**What you will do:**
In this exercise, set down every entry that follows exactly as it appears.

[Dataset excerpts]
= = = = = = =

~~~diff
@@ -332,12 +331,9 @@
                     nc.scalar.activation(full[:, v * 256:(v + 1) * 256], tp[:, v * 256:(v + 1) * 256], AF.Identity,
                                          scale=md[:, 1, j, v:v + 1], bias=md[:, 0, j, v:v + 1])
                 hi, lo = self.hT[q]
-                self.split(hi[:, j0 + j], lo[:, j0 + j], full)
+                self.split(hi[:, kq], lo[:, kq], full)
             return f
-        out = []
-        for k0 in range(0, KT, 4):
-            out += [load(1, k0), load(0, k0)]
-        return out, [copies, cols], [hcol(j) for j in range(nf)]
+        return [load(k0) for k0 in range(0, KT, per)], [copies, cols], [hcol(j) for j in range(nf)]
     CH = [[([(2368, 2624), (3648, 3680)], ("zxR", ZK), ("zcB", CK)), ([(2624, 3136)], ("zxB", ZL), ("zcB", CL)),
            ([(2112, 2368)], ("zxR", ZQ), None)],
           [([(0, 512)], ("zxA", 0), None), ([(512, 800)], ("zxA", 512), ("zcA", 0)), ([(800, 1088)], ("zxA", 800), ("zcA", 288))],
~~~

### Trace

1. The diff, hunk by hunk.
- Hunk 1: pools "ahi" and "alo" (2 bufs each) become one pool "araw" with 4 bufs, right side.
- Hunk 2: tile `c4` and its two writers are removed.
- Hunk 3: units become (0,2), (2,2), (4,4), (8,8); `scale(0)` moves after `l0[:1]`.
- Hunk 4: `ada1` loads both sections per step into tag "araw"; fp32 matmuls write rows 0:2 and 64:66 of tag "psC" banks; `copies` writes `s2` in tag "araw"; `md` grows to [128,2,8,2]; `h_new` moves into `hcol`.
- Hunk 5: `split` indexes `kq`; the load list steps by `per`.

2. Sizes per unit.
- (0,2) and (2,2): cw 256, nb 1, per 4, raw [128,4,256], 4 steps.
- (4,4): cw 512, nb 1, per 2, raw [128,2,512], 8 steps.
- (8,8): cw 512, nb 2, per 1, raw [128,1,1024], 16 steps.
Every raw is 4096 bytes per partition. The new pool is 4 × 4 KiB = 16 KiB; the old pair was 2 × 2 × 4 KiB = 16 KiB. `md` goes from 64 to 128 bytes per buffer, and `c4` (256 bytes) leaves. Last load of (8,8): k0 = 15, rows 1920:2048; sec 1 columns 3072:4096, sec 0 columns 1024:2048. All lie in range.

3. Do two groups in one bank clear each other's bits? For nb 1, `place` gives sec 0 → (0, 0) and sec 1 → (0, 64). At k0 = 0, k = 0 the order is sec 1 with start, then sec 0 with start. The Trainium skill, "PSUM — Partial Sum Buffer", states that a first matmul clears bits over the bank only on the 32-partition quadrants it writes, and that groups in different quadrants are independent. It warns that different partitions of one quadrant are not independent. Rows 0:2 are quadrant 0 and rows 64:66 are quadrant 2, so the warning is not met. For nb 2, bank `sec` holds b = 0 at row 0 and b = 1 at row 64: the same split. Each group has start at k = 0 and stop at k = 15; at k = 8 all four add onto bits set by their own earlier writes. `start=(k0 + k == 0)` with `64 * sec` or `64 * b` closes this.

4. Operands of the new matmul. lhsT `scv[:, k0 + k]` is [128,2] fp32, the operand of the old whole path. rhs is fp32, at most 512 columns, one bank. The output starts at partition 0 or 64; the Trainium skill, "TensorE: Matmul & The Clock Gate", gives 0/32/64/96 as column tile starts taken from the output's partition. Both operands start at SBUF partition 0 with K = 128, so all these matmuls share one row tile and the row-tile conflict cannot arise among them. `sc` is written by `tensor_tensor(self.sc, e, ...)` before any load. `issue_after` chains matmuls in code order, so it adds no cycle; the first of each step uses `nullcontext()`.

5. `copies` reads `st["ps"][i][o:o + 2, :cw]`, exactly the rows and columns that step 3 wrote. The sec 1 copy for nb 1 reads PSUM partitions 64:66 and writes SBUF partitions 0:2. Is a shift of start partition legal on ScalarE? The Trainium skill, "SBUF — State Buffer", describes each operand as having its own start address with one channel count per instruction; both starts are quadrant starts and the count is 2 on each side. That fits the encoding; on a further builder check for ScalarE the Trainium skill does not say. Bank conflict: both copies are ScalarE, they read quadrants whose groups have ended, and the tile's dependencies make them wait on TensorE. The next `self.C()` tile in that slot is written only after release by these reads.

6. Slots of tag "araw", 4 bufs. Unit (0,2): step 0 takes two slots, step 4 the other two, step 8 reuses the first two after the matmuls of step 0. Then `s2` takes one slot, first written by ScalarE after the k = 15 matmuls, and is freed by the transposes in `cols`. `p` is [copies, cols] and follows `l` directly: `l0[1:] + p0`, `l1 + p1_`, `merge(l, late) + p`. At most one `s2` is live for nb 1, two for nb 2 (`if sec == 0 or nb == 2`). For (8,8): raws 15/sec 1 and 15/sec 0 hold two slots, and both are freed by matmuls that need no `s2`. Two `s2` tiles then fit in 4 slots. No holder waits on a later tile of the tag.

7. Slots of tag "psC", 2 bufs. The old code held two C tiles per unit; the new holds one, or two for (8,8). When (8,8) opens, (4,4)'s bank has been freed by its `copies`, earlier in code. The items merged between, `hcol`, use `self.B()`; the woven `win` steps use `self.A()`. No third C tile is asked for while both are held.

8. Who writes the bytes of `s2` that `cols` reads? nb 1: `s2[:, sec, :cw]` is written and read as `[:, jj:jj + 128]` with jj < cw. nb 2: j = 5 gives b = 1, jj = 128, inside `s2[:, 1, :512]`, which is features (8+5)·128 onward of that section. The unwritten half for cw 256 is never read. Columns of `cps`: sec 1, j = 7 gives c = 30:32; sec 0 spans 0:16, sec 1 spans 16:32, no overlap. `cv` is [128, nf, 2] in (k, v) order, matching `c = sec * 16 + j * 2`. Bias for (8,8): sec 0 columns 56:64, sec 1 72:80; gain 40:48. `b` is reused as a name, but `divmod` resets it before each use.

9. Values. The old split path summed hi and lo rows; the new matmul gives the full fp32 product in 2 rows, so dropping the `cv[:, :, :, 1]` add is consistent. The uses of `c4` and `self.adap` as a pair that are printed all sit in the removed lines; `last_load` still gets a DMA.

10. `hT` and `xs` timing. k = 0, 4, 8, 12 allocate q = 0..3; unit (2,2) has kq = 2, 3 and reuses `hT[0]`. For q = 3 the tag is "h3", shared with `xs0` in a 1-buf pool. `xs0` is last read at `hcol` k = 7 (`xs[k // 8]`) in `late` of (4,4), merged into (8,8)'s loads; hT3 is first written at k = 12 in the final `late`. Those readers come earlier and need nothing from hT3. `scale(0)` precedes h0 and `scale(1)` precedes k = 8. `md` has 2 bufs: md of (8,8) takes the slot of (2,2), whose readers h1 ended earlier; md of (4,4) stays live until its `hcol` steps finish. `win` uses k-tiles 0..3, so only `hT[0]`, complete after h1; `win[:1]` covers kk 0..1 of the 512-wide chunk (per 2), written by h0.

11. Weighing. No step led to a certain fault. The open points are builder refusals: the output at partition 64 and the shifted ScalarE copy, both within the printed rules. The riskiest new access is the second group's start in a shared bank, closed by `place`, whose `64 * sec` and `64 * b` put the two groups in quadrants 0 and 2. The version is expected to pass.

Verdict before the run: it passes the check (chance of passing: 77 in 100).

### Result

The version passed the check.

= = = = = = =

**Solution to this exercise:**
~~~diff
@@ -332,12 +331,9 @@
                     nc.scalar.activation(full[:, v * 256:(v + 1) * 256], tp[:, v * 256:(v + 1) * 256], AF.Identity,
                                          scale=md[:, 1, j, v:v + 1], bias=md[:, 0, j, v:v + 1])
                 hi, lo = self.hT[q]
-                self.split(hi[:, j0 + j], lo[:, j0 + j], full)
+                self.split(hi[:, kq], lo[:, kq], full)
             return f
-        out = []
-        for k0 in range(0, KT, 4):
-            out += [load(1, k0), load(0, k0)]
-        return out, [copies, cols], [hcol(j) for j in range(nf)]
+        return [load(k0) for k0 in range(0, KT, per)], [copies, cols], [hcol(j) for j in range(nf)]
     CH = [[([(2368, 2624), (3648, 3680)], ("zxR", ZK), ("zcB", CK)), ([(2624, 3136)], ("zxB", ZL), ("zcB", CL)),
            ([(2112, 2368)], ("zxR", ZQ), None)],
           [([(0, 512)], ("zxA", 0), None), ([(512, 800)], ("zxA", 512), ("zcA", 0)), ([(800, 1088)], ("zxA", 800), ("zcA", 288))],
~~~

### Trace

1. The diff, hunk by hunk.
- Hunk 1: pools "ahi" and "alo" (2 bufs each) become one pool "araw" with 4 bufs, right side.
- Hunk 2: tile `c4` and its two writers are removed.
- Hunk 3: units become (0,2), (2,2), (4,4), (8,8); `scale(0)` moves after `l0[:1]`.
- Hunk 4: `ada1` loads both sections per step into tag "araw"; fp32 matmuls write rows 0:2 and 64:66 of tag "psC" banks; `copies` writes `s2` in tag "araw"; `md` grows to [128,2,8,2]; `h_new` moves into `hcol`.
- Hunk 5: `split` indexes `kq`; the load list steps by `per`.

2. Sizes per unit.
- (0,2) and (2,2): cw 256, nb 1, per 4, raw [128,4,256], 4 steps.
- (4,4): cw 512, nb 1, per 2, raw [128,2,512], 8 steps.
- (8,8): cw 512, nb 2, per 1, raw [128,1,1024], 16 steps.
Every raw is 4096 bytes per partition. The new pool is 4 × 4 KiB = 16 KiB; the old pair was 2 × 2 × 4 KiB = 16 KiB. `md` goes from 64 to 128 bytes per buffer, and `c4` (256 bytes) leaves. Last load of (8,8): k0 = 15, rows 1920:2048; sec 1 columns 3072:4096, sec 0 columns 1024:2048. All lie in range.

3. Do two groups in one bank clear each other's bits? For nb 1, `place` gives sec 0 → (0, 0) and sec 1 → (0, 64). At k0 = 0, k = 0 the order is sec 1 with start, then sec 0 with start. The Trainium skill, "PSUM — Partial Sum Buffer", states that a first matmul clears bits over the bank only on the 32-partition quadrants it writes, and that groups in different quadrants are independent. It warns that different partitions of one quadrant are not independent. Rows 0:2 are quadrant 0 and rows 64:66 are quadrant 2, so the warning is not met. For nb 2, bank `sec` holds b = 0 at row 0 and b = 1 at row 64: the same split. Each group has start at k = 0 and stop at k = 15; at k = 8 all four add onto bits set by their own earlier writes. `start=(k0 + k == 0)` with `64 * sec` or `64 * b` closes this.

4. Operands of the new matmul. lhsT `scv[:, k0 + k]` is [128,2] fp32, the operand of the old whole path. rhs is fp32, at most 512 columns, one bank. The output starts at partition 0 or 64; the Trainium skill, "TensorE: Matmul & The Clock Gate", gives 0/32/64/96 as column tile starts taken from the output's partition. Both operands start at SBUF partition 0 with K = 128, so all these matmuls share one row tile and the row-tile conflict cannot arise among them. `sc` is written by `tensor_tensor(self.sc, e, ...)` before any load. `issue_after` chains matmuls in code order, so it adds no cycle; the first of each step uses `nullcontext()`.

5. `copies` reads `st["ps"][i][o:o + 2, :cw]`, exactly the rows and columns that step 3 wrote. The sec 1 copy for nb 1 reads PSUM partitions 64:66 and writes SBUF partitions 0:2. Is a shift of start partition legal on ScalarE? The Trainium skill, "SBUF — State Buffer", describes each operand as having its own start address with one channel count per instruction; both starts are quadrant starts and the count is 2 on each side. That fits the encoding; on a further builder check for ScalarE the Trainium skill does not say. Bank conflict: both copies are ScalarE, they read quadrants whose groups have ended, and the tile's dependencies make them wait on TensorE. The next `self.C()` tile in that slot is written only after release by these reads.

6. Slots of tag "araw", 4 bufs. Unit (0,2): step 0 takes two slots, step 4 the other two, step 8 reuses the first two after the matmuls of step 0. Then `s2` takes one slot, first written by ScalarE after the k = 15 matmuls, and is freed by the transposes in `cols`. `p` is [copies, cols] and follows `l` directly: `l0[1:] + p0`, `l1 + p1_`, `merge(l, late) + p`. At most one `s2` is live for nb 1, two for nb 2 (`if sec == 0 or nb == 2`). For (8,8): raws 15/sec 1 and 15/sec 0 hold two slots, and both are freed by matmuls that need no `s2`. Two `s2` tiles then fit in 4 slots. No holder waits on a later tile of the tag.

7. Slots of tag "psC", 2 bufs. The old code held two C tiles per unit; the new holds one, or two for (8,8). When (8,8) opens, (4,4)'s bank has been freed by its `copies`, earlier in code. The items merged between, `hcol`, use `self.B()`; the woven `win` steps use `self.A()`. No third C tile is asked for while both are held.

8. Who writes the bytes of `s2` that `cols` reads? nb 1: `s2[:, sec, :cw]` is written and read as `[:, jj:jj + 128]` with jj < cw. nb 2: j = 5 gives b = 1, jj = 128, inside `s2[:, 1, :512]`, which is features (8+5)·128 onward of that section. The unwritten half for cw 256 is never read. Columns of `cps`: sec 1, j = 7 gives c = 30:32; sec 0 spans 0:16, sec 1 spans 16:32, no overlap. `cv` is [128, nf, 2] in (k, v) order, matching `c = sec * 16 + j * 2`. Bias for (8,8): sec 0 columns 56:64, sec 1 72:80; gain 40:48. `b` is reused as a name, but `divmod` resets it before each use.

9. Values. The old split path summed hi and lo rows; the new matmul gives the full fp32 product in 2 rows, so dropping the `cv[:, :, :, 1]` add is consistent. The uses of `c4` and `self.adap` as a pair that are printed all sit in the removed lines; `last_load` still gets a DMA.

10. `hT` and `xs` timing. k = 0, 4, 8, 12 allocate q = 0..3; unit (2,2) has kq = 2, 3 and reuses `hT[0]`. For q = 3 the tag is "h3", shared with `xs0` in a 1-buf pool. `xs0` is last read at `hcol` k = 7 (`xs[k // 8]`) in `late` of (4,4), merged into (8,8)'s loads; hT3 is first written at k = 12 in the final `late`. Those readers come earlier and need nothing from hT3. `scale(0)` precedes h0 and `scale(1)` precedes k = 8. `md` has 2 bufs: md of (8,8) takes the slot of (2,2), whose readers h1 ended earlier; md of (4,4) stays live until its `hcol` steps finish. `win` uses k-tiles 0..3, so only `hT[0]`, complete after h1; `win[:1]` covers kk 0..1 of the 512-wide chunk (per 2), written by h0.

11. Weighing. No step led to a certain fault. The open points are builder refusals: the output at partition 64 and the shifted ScalarE copy, both within the printed rules. The riskiest new access is the second group's start in a shared bank, closed by `place`, whose `64 * sec` and `64 * b` put the two groups in quadrants 0 and 2. The version is expected to pass.

Verdict before the run: it passes the check (chance of passing: 77 in 100).

### Result

The version passed the check.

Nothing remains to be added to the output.